**Work request**.
When you reach the line containing "- wait n+2;" in the entries below, begin reproducing lines exactly, and stop once the line containing "10. Ada ordering, for" is done.

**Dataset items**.
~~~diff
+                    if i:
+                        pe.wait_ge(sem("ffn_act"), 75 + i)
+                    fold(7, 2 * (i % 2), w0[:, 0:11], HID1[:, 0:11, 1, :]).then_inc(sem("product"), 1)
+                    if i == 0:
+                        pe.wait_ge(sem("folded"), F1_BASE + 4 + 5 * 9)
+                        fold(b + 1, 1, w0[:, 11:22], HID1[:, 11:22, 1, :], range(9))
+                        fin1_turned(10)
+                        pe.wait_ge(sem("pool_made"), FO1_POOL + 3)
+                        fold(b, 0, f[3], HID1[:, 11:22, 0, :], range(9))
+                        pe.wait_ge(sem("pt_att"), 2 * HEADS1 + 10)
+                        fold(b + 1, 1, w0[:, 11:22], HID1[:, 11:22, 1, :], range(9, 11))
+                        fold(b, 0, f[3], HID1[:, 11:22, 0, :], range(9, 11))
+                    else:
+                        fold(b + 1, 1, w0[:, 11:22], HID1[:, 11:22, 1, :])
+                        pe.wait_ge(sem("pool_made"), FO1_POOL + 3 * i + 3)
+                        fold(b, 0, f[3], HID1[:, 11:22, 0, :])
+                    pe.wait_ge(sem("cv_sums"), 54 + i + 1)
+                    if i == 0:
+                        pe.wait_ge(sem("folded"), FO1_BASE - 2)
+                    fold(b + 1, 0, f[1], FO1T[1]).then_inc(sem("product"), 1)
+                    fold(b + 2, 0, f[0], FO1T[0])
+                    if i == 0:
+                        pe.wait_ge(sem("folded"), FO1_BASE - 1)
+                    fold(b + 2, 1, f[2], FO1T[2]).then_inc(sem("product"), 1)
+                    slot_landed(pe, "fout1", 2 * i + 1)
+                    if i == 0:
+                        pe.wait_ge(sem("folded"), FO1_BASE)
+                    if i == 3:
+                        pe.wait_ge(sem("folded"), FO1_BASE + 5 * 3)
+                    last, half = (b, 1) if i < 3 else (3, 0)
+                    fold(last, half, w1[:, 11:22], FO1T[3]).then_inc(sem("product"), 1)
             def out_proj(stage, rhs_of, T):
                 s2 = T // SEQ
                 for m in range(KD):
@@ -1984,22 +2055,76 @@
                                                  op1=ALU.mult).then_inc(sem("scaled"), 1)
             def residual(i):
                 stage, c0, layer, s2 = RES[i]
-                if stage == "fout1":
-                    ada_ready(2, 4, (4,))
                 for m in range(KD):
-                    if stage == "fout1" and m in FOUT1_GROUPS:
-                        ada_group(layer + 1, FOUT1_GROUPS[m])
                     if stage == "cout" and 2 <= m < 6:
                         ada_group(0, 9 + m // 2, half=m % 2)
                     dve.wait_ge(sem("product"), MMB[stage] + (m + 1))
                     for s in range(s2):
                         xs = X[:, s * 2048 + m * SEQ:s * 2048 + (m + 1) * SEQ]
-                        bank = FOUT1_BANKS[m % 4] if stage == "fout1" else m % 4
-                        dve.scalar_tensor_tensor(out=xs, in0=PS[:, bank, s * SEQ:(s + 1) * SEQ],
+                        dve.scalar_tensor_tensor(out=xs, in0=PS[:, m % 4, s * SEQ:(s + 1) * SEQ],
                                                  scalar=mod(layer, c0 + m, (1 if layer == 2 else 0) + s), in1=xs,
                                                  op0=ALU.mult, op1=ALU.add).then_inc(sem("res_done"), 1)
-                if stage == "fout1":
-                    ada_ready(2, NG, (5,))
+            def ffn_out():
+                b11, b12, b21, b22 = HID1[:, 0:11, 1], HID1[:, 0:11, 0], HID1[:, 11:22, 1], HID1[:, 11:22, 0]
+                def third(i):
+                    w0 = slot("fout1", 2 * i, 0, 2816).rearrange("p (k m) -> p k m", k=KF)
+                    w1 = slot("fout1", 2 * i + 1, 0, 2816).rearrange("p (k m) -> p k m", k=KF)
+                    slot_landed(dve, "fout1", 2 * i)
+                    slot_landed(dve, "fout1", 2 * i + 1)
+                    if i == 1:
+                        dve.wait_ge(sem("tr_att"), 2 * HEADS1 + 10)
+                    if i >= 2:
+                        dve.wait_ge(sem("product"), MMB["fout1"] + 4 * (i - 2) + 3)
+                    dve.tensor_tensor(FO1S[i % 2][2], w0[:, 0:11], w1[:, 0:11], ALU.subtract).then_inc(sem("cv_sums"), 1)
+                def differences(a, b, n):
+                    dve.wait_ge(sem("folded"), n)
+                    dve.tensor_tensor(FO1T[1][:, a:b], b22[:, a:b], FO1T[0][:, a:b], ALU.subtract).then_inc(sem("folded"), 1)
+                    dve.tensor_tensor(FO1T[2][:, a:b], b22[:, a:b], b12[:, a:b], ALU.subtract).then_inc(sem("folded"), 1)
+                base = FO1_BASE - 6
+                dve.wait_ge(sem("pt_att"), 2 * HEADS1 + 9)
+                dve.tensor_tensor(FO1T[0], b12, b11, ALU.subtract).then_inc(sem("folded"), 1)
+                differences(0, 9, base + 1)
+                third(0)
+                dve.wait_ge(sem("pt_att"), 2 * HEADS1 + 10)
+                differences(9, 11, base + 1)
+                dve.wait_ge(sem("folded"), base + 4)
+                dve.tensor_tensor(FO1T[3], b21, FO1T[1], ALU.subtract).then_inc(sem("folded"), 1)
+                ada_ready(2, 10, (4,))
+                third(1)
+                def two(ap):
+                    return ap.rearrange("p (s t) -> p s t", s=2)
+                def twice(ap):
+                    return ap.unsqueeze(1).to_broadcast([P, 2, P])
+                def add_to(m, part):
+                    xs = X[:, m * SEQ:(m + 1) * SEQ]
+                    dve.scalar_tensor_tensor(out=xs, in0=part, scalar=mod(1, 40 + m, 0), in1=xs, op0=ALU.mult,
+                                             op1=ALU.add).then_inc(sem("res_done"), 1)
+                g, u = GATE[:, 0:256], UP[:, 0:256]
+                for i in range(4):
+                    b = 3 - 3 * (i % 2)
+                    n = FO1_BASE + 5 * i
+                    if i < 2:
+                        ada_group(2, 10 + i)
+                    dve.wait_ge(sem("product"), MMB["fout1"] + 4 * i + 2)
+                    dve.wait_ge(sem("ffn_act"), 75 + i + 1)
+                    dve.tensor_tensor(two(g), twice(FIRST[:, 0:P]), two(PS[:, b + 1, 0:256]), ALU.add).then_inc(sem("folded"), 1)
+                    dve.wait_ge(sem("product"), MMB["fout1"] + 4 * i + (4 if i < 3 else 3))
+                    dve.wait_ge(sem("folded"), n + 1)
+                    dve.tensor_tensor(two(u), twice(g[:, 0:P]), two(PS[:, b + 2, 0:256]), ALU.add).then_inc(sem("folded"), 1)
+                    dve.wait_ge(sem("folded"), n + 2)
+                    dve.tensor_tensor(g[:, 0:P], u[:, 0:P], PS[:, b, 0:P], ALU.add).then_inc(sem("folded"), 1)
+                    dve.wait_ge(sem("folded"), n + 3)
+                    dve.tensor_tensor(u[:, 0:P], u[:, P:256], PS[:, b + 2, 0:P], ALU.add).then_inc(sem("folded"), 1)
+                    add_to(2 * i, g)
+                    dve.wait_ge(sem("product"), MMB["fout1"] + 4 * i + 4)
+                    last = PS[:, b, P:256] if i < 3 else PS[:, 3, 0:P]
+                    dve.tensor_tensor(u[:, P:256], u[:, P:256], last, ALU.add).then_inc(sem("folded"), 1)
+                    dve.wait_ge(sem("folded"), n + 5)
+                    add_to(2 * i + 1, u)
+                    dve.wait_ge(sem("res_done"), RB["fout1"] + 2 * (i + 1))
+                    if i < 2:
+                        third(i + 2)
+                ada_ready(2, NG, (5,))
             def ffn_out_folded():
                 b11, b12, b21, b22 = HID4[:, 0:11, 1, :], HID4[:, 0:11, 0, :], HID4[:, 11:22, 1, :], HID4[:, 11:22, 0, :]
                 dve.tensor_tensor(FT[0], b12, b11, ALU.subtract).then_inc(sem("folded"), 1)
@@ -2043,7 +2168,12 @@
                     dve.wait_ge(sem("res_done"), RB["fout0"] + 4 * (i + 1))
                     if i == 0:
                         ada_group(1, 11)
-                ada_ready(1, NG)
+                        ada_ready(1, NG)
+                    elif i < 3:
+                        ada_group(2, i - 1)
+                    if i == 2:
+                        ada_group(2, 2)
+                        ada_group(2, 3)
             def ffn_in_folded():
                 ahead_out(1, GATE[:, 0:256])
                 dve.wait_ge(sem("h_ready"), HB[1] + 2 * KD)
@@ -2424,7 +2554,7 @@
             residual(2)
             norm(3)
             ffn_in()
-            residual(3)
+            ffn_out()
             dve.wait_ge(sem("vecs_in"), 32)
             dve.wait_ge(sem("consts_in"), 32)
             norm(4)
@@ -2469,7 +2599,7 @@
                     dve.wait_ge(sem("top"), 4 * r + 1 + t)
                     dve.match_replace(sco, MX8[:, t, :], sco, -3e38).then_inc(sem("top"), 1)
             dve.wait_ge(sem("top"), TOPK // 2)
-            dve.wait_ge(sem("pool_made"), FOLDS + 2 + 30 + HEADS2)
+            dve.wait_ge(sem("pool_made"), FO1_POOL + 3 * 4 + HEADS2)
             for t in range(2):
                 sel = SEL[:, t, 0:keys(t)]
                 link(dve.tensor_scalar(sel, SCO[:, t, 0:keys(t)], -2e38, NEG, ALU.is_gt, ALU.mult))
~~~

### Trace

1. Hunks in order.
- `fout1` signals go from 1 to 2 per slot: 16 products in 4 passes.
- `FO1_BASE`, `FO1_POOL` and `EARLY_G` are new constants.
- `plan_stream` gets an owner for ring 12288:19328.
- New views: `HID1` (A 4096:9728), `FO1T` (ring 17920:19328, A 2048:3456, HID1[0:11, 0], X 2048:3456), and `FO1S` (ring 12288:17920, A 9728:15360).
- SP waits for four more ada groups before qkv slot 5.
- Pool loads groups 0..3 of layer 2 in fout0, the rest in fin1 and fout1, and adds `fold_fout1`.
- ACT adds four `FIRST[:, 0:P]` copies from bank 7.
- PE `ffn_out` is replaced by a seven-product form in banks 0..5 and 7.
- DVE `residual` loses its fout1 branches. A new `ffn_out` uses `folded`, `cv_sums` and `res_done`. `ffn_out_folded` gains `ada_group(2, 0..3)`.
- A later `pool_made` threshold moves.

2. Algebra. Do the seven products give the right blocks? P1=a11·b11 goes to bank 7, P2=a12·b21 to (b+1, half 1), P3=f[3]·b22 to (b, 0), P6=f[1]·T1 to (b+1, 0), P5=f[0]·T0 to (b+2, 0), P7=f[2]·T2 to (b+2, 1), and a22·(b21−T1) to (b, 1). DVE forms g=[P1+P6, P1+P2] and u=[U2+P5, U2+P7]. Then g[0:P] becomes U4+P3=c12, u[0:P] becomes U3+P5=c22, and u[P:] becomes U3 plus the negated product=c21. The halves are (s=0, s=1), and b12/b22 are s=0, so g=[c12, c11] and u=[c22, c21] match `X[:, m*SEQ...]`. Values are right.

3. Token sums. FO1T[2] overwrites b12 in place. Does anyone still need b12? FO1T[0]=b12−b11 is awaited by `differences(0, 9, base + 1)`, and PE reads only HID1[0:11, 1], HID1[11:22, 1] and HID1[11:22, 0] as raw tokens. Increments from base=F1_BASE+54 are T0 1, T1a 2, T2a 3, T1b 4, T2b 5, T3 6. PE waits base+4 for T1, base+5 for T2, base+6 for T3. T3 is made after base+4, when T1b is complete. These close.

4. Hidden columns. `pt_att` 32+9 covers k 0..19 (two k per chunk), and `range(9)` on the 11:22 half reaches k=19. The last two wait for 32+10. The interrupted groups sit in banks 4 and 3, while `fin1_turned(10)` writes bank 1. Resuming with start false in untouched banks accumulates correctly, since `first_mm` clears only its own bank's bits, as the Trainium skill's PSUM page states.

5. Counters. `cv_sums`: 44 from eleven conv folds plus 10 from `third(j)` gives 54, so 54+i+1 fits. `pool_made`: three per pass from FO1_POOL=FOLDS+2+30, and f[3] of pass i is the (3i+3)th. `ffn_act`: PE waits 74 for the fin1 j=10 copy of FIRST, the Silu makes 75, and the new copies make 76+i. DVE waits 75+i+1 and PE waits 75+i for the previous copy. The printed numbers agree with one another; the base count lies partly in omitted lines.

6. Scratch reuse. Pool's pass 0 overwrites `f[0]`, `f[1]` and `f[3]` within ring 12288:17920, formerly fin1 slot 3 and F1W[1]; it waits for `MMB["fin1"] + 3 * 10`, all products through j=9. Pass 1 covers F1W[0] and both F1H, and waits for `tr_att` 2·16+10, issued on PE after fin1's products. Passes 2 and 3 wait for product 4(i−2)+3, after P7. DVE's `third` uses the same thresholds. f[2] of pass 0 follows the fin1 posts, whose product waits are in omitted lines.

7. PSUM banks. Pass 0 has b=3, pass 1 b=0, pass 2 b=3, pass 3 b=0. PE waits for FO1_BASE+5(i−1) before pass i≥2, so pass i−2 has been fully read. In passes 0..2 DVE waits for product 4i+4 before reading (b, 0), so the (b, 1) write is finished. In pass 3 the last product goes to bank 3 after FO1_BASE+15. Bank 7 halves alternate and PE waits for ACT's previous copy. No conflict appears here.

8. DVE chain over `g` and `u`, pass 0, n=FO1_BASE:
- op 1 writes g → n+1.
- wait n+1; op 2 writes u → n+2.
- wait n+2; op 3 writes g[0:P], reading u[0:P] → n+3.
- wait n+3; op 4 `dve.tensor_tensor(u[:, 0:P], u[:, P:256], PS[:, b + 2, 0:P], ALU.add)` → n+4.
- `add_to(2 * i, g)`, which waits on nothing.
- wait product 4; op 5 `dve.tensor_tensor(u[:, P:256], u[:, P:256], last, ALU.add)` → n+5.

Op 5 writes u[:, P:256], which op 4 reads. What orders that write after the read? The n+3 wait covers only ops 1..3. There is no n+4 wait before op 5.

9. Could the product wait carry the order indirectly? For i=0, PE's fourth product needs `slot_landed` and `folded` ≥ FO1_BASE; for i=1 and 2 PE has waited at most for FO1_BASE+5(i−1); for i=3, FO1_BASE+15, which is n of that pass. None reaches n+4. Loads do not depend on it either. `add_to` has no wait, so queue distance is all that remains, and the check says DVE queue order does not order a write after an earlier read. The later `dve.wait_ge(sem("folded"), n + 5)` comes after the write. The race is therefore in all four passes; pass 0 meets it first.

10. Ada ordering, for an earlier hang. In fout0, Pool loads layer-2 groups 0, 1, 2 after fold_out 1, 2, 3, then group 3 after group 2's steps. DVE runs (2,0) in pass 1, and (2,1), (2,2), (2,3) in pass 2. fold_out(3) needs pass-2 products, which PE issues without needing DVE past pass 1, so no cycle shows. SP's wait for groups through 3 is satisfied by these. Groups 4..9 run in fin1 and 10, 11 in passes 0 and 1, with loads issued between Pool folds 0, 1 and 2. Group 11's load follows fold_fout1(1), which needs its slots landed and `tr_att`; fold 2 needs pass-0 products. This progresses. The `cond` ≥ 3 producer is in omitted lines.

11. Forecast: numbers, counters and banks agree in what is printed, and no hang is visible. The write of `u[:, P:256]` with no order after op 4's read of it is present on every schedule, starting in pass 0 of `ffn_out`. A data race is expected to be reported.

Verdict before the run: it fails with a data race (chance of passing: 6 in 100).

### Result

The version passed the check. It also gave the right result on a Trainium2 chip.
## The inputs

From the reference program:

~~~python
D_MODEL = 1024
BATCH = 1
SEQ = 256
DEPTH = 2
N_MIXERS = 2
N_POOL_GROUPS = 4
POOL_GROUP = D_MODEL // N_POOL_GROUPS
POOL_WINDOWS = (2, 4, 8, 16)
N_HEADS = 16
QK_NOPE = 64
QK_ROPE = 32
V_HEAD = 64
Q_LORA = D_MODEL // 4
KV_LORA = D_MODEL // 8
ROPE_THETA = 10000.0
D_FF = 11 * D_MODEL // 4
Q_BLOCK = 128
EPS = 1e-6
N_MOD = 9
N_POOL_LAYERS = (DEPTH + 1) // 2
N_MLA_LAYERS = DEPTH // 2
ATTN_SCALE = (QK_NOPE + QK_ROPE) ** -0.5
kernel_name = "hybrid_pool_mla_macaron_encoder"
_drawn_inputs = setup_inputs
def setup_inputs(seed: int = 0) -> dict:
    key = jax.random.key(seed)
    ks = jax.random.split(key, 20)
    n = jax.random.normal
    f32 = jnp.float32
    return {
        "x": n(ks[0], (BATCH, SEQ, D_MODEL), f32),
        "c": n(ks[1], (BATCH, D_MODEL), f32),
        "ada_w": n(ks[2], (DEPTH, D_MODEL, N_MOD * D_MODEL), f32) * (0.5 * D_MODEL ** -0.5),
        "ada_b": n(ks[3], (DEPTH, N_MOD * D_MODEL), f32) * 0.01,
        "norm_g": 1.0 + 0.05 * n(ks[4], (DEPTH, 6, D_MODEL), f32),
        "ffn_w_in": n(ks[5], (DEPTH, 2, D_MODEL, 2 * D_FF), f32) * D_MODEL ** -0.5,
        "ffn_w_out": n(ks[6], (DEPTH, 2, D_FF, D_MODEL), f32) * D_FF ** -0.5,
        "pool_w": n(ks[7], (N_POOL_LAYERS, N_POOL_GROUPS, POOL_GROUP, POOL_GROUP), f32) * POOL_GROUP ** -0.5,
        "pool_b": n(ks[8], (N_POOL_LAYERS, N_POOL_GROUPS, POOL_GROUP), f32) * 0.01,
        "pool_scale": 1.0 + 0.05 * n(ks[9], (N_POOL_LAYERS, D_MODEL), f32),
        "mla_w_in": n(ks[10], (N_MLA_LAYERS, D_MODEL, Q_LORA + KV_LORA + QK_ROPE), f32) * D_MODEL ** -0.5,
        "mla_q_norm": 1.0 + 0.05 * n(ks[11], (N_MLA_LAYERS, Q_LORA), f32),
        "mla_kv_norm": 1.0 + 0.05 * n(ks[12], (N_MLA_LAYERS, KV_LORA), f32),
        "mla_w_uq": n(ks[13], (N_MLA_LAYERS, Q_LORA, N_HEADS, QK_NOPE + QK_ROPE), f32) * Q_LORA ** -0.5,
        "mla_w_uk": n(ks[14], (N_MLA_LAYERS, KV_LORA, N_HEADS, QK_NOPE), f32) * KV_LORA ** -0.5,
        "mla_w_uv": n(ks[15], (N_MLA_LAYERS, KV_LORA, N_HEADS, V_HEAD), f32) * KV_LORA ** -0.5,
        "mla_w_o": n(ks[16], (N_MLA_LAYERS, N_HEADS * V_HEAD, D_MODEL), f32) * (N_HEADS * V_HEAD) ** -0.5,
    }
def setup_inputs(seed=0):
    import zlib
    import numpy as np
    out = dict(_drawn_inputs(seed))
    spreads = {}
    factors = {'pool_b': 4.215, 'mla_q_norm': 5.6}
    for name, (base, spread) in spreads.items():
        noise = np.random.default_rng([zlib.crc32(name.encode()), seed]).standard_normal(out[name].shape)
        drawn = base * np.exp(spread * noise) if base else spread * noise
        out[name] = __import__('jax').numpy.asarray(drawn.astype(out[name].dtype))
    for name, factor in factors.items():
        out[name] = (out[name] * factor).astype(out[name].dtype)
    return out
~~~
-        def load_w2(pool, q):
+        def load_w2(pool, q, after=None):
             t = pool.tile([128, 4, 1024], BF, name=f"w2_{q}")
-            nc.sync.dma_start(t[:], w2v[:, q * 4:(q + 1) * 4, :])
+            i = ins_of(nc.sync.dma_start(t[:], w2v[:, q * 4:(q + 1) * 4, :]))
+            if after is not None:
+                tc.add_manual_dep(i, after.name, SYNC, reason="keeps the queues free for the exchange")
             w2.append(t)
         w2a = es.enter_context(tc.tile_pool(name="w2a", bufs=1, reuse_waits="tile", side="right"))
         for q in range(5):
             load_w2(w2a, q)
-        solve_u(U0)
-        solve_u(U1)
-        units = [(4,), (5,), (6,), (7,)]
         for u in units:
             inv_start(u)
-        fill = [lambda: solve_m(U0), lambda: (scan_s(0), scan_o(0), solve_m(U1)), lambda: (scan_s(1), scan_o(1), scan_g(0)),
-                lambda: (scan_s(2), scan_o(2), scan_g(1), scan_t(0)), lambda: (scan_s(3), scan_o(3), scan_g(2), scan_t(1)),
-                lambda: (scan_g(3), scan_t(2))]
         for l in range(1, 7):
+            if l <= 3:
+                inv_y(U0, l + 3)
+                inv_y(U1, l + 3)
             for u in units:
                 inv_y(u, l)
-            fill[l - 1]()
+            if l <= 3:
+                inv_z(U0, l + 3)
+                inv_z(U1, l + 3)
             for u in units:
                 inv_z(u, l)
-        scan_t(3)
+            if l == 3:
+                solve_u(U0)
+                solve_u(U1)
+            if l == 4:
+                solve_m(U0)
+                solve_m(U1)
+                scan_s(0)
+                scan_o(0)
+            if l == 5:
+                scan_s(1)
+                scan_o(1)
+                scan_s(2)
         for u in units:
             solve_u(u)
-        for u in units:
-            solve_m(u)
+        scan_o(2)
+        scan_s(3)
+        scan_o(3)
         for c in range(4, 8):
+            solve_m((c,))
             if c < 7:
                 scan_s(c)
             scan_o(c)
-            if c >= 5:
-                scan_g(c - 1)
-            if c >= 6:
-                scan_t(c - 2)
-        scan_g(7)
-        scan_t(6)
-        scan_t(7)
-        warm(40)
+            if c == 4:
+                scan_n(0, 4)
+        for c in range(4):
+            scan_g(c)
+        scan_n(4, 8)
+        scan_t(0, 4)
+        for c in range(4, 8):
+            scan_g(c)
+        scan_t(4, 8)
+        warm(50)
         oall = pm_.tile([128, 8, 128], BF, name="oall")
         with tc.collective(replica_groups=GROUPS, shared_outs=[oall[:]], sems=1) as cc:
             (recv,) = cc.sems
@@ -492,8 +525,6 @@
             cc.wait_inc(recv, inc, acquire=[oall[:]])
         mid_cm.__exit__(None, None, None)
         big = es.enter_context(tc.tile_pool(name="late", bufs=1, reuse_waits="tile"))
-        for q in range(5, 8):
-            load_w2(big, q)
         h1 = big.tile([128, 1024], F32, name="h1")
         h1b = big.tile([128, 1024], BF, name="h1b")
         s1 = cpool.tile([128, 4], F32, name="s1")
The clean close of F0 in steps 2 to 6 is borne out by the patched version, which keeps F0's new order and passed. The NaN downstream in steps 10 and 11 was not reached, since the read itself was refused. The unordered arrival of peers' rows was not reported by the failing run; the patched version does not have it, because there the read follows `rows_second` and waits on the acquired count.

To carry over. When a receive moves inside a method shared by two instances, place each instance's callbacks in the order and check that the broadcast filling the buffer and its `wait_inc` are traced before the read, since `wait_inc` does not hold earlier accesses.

**Response for this exercise**.
- wait n+2; op 3 writes g[0:P], reading u[0:P] → n+3.
- wait n+3; op 4 `dve.tensor_tensor(u[:, 0:P], u[:, P:256], PS[:, b + 2, 0:P], ALU.add)` → n+4.
- `add_to(2 * i, g)`, which waits on nothing.
- wait product 4; op 5 `dve.tensor_tensor(u[:, P:256], u[:, P:256], last, ALU.add)` → n+5.

Op 5 writes u[:, P:256], which op 4 reads. What orders that write after the read? The n+3 wait covers only ops 1..3. There is no n+4 wait before op 5.

9. Could the product wait carry the order indirectly? For i=0, PE's fourth product needs `slot_landed` and `folded` ≥ FO1_BASE; for i=1 and 2 PE has waited at most for FO1_BASE+5(i−1); for i=3, FO1_BASE+15, which is n of that pass. None reaches n+4. Loads do not depend on it either. `add_to` has no wait, so queue distance is all that remains, and the check says DVE queue order does not order a write after an earlier read. The later `dve.wait_ge(sem("folded"), n + 5)` comes after the write. The race is therefore in all four passes; pass 0 meets it first.

10. Ada ordering, for an earlier hang. In fout0, Pool loads layer-2 groups 0, 1, 2 after fold_out 1, 2, 3, then group 3 after group 2's steps. DVE runs (2,0) in pass 1, and (2,1), (2,2), (2,3) in pass 2. fold_out(3) needs pass-2 products, which PE issues without needing DVE past pass 1, so no cycle shows. SP's wait for groups through 3 is satisfied by these. Groups 4..9 run in fin1 and 10, 11 in passes 0 and 1, with loads issued between Pool folds 0, 1 and 2. Group 11's load follows fold_fout1(1), which needs its slots landed and `tr_att`; fold 2 needs pass-0 products. This progresses. The `cond` ≥ 3 producer is in omitted lines.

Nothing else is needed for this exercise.